Data:

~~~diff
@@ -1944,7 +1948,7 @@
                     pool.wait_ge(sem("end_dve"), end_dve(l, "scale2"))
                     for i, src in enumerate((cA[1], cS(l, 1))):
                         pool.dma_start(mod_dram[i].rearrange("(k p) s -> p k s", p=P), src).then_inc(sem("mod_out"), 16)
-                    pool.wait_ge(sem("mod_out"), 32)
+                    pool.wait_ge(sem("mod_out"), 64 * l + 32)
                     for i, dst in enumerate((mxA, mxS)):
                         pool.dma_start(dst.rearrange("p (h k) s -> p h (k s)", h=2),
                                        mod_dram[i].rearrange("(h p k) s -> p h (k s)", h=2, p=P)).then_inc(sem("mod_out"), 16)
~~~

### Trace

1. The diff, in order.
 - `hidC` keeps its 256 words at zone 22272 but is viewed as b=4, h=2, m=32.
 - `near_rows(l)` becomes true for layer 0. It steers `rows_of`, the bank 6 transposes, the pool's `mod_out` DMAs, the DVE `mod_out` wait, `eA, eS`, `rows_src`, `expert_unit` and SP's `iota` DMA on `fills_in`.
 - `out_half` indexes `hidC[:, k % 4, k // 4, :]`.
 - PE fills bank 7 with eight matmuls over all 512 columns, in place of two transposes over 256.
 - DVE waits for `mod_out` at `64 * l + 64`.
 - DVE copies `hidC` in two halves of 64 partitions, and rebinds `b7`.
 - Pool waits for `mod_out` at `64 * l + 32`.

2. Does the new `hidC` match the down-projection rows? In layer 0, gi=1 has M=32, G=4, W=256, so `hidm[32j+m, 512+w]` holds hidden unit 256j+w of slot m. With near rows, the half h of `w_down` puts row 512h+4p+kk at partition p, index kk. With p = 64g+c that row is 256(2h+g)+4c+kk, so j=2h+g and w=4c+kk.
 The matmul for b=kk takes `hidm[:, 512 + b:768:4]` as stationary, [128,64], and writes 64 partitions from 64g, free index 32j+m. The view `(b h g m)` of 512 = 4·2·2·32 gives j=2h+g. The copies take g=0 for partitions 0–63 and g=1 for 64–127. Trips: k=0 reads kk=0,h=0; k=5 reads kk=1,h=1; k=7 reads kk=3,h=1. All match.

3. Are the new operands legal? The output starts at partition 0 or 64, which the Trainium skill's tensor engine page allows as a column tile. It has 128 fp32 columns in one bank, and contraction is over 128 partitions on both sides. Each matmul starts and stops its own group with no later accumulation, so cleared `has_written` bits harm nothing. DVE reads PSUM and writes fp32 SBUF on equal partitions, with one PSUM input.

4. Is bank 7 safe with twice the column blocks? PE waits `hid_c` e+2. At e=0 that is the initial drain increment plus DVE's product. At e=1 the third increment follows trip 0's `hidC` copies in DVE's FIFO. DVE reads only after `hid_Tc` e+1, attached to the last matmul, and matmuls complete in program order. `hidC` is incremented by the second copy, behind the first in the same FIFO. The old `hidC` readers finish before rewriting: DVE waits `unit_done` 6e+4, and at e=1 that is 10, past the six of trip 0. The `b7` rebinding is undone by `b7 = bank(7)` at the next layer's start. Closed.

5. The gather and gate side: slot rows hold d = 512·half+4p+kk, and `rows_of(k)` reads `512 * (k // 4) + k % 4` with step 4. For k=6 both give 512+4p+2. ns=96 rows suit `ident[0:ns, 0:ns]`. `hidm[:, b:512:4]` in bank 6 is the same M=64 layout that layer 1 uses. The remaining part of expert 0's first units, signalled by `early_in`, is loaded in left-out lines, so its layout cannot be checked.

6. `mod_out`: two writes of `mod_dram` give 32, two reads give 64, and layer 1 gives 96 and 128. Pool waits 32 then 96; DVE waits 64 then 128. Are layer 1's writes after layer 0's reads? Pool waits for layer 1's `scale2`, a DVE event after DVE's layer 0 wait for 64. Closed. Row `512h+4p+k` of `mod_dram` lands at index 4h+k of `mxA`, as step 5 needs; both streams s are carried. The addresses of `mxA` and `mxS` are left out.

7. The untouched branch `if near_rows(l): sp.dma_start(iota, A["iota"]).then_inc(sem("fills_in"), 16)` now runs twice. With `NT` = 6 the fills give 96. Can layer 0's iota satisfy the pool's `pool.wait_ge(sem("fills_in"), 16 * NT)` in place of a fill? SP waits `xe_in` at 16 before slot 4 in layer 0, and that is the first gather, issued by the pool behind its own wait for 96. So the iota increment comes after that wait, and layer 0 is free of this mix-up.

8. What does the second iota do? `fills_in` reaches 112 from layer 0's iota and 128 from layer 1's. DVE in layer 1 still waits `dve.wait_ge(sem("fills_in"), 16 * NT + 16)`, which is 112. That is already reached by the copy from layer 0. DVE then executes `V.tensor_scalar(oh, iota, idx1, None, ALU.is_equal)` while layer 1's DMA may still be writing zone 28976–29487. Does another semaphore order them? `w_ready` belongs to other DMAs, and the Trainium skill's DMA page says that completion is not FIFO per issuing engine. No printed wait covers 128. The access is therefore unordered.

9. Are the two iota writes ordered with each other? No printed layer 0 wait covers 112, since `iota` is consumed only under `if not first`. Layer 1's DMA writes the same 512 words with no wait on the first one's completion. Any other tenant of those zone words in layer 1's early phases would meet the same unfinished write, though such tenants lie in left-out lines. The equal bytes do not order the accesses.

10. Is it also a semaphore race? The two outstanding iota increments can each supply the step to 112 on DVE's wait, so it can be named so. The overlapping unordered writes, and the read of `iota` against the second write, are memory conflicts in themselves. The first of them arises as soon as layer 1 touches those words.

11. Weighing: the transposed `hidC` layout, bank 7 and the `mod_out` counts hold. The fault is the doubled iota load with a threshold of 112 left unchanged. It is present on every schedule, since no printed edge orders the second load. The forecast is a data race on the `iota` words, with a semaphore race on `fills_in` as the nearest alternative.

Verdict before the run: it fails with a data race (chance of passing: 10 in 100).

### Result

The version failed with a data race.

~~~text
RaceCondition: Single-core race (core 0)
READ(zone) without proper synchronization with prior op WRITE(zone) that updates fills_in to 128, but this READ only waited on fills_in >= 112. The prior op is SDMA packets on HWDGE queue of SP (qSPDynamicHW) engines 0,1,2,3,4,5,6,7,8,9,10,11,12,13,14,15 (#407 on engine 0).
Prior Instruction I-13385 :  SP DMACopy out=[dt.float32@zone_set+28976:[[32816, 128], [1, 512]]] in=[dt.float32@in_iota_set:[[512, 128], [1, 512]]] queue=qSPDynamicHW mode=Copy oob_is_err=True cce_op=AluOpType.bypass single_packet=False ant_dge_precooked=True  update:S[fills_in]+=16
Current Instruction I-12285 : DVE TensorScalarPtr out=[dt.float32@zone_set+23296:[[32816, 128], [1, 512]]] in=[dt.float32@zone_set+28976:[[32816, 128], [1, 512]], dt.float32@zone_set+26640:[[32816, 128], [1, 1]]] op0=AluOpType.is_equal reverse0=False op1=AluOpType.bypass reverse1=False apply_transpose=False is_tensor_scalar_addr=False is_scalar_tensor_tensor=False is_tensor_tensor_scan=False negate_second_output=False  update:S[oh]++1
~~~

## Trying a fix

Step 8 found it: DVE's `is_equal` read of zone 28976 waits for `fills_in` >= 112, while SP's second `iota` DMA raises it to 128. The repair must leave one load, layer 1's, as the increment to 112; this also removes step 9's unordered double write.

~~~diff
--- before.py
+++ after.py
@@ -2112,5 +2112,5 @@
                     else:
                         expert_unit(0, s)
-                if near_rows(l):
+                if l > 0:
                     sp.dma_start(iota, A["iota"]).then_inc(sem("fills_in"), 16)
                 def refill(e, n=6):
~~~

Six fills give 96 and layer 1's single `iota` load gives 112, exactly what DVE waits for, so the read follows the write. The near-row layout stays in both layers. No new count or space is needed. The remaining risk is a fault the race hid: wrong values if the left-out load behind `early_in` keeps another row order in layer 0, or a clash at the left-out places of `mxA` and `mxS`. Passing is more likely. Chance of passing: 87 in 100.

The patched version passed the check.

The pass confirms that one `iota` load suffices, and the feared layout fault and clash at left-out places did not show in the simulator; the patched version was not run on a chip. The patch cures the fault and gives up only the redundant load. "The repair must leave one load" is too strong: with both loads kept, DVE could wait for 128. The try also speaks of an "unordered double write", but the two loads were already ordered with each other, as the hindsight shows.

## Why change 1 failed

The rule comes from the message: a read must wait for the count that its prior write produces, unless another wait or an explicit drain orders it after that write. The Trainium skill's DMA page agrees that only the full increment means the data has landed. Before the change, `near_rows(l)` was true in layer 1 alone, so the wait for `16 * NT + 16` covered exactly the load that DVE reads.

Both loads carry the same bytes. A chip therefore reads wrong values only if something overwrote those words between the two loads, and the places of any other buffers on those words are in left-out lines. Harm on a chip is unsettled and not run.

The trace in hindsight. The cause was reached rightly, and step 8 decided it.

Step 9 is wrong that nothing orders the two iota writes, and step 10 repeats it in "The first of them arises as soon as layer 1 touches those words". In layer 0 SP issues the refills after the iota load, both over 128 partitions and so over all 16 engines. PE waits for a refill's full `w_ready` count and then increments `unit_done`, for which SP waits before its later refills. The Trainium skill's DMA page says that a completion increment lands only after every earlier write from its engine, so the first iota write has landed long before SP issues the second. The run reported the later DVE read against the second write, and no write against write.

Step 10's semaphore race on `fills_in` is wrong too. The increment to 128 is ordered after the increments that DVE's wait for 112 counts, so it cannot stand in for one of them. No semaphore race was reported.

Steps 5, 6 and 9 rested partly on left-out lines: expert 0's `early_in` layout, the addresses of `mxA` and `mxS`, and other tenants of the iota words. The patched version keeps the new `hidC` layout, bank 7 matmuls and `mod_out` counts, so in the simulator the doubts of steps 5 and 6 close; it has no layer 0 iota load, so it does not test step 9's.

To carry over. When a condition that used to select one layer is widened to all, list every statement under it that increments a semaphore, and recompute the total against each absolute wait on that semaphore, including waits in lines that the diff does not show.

Task to complete:
From the data above, show each line that contains "AluOpType".

Solved problem:
Prior Instruction I-13385 :  SP DMACopy out=[dt.float32@zone_set+28976:[[32816, 128], [1, 512]]] in=[dt.float32@in_iota_set:[[512, 128], [1, 512]]] queue=qSPDynamicHW mode=Copy oob_is_err=True cce_op=AluOpType.bypass single_packet=False ant_dge_precooked=True  update:S[fills_in]+=16
Current Instruction I-12285 : DVE TensorScalarPtr out=[dt.float32@zone_set+23296:[[32816, 128], [1, 512]]] in=[dt.float32@zone_set+28976:[[32816, 128], [1, 512]], dt.float32@zone_set+26640:[[32816, 128], [1, 1]]] op0=AluOpType.is_equal reverse0=False op1=AluOpType.bypass reverse1=False apply_transpose=False is_tensor_scalar_addr=False is_scalar_tensor_tensor=False is_tensor_tensor_scan=False negate_second_output=False  update:S[oh]++1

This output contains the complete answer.